WHAT TO PRODUCE:
Count the lines below that contain the word "generator", and reply with that number alone.

** RECORDS SUPPLIED follows **

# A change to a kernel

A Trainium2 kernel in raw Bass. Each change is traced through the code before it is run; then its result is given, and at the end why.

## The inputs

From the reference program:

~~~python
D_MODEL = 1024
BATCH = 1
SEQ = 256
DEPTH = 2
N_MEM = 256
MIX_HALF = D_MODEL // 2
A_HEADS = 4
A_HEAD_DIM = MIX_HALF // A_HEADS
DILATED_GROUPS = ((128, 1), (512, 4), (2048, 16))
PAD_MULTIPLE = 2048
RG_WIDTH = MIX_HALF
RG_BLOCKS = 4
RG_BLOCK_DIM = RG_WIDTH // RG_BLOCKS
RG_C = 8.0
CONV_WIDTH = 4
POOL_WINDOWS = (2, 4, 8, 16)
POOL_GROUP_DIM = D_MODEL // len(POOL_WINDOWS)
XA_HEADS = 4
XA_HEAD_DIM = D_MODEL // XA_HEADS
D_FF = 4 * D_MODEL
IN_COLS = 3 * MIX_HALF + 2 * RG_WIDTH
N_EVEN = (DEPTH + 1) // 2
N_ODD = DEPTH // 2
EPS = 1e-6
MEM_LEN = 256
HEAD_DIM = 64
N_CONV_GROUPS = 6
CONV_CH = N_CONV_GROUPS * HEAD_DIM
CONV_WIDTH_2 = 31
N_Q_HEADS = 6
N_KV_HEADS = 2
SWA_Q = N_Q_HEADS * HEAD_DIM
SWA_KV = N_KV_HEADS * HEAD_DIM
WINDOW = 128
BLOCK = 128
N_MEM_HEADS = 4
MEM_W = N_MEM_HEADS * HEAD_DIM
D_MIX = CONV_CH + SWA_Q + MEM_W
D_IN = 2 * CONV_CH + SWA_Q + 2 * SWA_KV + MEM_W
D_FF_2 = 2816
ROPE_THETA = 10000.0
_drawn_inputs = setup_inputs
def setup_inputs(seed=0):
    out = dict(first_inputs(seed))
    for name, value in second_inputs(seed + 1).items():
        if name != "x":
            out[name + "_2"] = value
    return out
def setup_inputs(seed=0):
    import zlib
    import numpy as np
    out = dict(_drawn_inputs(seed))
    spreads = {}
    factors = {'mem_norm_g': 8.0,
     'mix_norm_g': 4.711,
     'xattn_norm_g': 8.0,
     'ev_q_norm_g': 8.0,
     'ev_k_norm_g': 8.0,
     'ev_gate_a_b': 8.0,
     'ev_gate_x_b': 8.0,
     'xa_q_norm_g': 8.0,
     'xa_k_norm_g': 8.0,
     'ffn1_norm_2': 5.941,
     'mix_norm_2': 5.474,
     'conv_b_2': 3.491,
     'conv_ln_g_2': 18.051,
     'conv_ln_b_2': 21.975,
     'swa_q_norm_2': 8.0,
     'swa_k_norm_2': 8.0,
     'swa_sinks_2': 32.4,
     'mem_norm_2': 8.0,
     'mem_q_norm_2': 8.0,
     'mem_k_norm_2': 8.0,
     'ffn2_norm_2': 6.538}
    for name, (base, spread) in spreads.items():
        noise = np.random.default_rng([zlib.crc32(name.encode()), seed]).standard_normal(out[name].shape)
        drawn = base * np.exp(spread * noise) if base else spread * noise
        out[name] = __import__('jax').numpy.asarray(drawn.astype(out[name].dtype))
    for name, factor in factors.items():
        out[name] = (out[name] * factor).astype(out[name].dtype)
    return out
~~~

** End of RECORDS SUPPLIED **
** RECORDS SUPPLIED follows **

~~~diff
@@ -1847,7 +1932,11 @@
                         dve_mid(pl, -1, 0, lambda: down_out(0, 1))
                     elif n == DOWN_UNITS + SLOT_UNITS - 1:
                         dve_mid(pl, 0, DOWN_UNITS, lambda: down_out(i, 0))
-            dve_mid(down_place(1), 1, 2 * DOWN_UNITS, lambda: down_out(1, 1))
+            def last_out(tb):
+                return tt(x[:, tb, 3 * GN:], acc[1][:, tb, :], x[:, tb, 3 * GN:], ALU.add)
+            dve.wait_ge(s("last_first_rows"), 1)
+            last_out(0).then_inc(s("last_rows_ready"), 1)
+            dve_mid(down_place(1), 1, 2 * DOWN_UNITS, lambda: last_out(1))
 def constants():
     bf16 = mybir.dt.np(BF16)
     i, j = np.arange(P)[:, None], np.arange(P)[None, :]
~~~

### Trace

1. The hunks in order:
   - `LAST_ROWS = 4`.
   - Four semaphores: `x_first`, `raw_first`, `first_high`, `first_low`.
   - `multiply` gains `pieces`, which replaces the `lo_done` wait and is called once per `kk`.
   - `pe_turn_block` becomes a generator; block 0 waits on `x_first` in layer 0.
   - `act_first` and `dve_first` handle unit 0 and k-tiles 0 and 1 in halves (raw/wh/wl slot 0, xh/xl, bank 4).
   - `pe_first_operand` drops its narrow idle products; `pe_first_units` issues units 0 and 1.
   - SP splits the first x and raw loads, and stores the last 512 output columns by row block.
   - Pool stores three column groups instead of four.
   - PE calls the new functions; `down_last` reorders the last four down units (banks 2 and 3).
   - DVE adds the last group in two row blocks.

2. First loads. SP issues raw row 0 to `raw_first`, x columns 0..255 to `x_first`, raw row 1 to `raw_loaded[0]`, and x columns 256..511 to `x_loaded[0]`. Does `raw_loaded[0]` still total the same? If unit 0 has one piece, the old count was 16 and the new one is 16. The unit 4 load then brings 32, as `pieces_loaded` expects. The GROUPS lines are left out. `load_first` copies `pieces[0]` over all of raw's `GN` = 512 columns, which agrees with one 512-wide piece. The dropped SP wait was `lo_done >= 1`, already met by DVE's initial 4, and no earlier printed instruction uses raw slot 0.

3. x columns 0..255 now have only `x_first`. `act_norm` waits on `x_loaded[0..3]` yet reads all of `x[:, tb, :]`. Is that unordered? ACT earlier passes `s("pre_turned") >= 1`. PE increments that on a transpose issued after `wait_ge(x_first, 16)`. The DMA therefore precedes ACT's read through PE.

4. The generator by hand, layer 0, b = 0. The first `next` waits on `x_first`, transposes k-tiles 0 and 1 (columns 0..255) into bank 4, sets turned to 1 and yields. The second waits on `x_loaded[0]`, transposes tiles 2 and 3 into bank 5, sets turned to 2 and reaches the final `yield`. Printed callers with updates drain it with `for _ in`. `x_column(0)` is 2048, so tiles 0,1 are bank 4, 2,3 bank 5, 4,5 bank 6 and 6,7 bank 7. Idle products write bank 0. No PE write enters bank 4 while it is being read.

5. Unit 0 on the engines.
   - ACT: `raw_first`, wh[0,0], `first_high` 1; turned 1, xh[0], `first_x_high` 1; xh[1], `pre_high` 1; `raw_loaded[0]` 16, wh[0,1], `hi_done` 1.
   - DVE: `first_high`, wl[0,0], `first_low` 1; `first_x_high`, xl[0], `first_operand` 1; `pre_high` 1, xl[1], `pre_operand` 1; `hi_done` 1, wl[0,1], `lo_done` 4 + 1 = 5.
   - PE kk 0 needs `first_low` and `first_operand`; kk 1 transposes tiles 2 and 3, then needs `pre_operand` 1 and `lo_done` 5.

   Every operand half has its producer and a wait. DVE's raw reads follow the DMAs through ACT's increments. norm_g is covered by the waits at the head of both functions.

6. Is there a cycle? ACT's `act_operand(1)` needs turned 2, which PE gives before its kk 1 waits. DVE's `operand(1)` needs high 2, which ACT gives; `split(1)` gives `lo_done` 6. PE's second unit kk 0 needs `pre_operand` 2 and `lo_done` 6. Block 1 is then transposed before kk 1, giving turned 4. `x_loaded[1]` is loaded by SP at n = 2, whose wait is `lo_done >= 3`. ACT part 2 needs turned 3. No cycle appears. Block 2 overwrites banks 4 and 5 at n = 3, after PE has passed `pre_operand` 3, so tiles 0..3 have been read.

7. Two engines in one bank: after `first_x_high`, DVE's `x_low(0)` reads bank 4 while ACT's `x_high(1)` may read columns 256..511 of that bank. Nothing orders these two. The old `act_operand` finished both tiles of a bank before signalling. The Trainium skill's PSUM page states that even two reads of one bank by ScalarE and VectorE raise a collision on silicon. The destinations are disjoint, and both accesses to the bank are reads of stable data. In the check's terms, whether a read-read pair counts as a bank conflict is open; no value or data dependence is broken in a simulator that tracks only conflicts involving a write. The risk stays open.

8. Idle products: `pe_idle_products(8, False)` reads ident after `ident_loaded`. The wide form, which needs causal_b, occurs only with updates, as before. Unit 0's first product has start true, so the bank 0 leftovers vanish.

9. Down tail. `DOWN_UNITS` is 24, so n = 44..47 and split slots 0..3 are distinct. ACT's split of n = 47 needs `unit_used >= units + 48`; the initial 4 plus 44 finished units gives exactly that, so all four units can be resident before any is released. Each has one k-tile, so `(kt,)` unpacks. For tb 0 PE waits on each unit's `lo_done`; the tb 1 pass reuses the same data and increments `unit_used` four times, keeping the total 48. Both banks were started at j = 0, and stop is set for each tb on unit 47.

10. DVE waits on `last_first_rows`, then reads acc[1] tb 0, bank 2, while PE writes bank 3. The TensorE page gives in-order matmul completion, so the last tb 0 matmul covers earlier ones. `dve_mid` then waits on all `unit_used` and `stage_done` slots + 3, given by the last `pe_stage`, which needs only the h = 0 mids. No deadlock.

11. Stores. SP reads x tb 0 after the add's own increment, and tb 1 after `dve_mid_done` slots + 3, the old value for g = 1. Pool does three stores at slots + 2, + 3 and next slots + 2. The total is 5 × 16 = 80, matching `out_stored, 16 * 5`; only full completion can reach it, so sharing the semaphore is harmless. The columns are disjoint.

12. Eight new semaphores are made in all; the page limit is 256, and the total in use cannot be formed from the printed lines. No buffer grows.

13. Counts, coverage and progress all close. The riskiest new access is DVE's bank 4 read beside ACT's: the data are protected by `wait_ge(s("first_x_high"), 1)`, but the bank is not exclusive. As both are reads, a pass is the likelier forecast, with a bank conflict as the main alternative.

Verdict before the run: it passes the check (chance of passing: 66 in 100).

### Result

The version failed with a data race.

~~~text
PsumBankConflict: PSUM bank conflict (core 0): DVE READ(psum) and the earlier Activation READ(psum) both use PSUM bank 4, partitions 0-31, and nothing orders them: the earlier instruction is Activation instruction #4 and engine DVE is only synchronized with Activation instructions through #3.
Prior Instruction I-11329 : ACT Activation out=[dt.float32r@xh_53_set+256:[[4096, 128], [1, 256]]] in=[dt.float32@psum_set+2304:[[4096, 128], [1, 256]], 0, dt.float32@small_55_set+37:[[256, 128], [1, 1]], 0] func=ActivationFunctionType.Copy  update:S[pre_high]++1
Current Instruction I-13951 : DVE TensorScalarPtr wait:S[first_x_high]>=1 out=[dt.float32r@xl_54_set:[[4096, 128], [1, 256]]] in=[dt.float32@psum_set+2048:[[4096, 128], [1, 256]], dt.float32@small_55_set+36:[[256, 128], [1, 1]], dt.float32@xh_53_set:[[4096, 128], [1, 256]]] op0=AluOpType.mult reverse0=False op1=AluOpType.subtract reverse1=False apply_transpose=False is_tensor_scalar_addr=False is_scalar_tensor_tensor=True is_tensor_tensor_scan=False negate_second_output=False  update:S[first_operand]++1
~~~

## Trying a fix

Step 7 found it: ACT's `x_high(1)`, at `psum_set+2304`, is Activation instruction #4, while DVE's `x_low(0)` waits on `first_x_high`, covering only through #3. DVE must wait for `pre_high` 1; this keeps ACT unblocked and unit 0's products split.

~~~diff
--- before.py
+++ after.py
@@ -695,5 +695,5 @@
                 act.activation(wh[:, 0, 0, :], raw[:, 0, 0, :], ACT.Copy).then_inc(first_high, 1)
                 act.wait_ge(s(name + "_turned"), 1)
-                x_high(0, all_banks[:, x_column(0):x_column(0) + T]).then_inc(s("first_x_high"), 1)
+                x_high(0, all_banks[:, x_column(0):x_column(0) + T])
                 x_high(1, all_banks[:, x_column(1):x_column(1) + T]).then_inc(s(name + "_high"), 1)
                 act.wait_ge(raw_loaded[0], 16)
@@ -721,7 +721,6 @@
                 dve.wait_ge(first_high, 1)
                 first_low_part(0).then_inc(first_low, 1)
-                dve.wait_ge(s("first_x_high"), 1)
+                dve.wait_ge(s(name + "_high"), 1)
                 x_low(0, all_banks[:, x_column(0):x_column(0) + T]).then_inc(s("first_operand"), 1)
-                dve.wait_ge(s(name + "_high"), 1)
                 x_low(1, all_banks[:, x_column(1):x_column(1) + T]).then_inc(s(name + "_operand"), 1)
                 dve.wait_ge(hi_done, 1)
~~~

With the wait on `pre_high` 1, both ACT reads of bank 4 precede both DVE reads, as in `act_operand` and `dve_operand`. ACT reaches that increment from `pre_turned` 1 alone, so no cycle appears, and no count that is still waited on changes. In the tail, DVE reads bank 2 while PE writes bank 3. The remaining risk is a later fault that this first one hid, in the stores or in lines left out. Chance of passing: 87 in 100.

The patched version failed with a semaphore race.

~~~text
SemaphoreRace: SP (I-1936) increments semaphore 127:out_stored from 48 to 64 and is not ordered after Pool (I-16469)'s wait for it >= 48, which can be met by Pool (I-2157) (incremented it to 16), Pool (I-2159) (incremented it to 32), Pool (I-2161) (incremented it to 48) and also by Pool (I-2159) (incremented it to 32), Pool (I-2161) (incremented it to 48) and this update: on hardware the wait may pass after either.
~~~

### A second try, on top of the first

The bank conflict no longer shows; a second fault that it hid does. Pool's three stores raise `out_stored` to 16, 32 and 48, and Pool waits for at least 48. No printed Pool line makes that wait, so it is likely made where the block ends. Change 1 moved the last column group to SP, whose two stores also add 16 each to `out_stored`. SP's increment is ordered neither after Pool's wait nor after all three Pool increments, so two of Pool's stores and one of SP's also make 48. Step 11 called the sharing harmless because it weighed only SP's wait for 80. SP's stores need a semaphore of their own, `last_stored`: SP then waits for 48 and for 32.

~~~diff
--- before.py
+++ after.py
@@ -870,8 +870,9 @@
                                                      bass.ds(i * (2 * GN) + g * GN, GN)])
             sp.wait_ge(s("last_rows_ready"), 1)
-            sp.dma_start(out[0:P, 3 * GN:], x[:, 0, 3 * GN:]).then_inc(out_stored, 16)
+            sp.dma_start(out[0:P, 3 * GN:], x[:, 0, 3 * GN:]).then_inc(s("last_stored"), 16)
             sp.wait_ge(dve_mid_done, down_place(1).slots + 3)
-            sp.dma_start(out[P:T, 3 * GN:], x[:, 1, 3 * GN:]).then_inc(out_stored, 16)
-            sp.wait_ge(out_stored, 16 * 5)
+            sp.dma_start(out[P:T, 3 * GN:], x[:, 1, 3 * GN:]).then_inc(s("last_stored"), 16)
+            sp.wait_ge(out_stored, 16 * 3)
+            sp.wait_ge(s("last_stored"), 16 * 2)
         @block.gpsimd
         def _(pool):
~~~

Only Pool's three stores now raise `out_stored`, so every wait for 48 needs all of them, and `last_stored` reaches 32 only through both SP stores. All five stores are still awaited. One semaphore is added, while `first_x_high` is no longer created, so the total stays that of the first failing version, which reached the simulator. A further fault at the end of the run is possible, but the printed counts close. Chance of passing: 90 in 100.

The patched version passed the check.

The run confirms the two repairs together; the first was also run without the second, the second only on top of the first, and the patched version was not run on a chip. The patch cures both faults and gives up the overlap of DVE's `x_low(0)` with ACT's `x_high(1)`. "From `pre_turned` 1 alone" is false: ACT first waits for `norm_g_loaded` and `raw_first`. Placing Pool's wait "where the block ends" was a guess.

** End of RECORDS SUPPLIED **
** RECORDS SUPPLIED follows **

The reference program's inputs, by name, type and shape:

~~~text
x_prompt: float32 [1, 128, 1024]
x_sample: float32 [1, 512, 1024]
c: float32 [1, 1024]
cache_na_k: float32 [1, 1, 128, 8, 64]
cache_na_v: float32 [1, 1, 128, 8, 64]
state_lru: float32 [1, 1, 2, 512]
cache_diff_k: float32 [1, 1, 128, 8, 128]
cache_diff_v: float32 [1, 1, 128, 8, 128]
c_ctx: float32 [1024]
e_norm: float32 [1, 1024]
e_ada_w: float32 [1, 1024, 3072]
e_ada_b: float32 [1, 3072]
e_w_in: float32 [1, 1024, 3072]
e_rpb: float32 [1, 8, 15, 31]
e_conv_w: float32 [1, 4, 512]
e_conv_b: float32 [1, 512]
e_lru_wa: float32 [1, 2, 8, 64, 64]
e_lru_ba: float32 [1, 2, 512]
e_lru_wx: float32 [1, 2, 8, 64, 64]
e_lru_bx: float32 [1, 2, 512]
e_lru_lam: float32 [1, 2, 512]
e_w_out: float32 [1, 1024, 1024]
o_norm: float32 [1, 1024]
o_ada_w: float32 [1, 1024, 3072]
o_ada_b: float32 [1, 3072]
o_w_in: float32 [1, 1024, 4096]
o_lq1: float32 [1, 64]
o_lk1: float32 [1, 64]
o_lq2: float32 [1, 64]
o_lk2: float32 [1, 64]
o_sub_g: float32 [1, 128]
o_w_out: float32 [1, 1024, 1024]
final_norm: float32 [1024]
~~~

** End of RECORDS SUPPLIED **

ANSWER TO THE EXERCISE:
2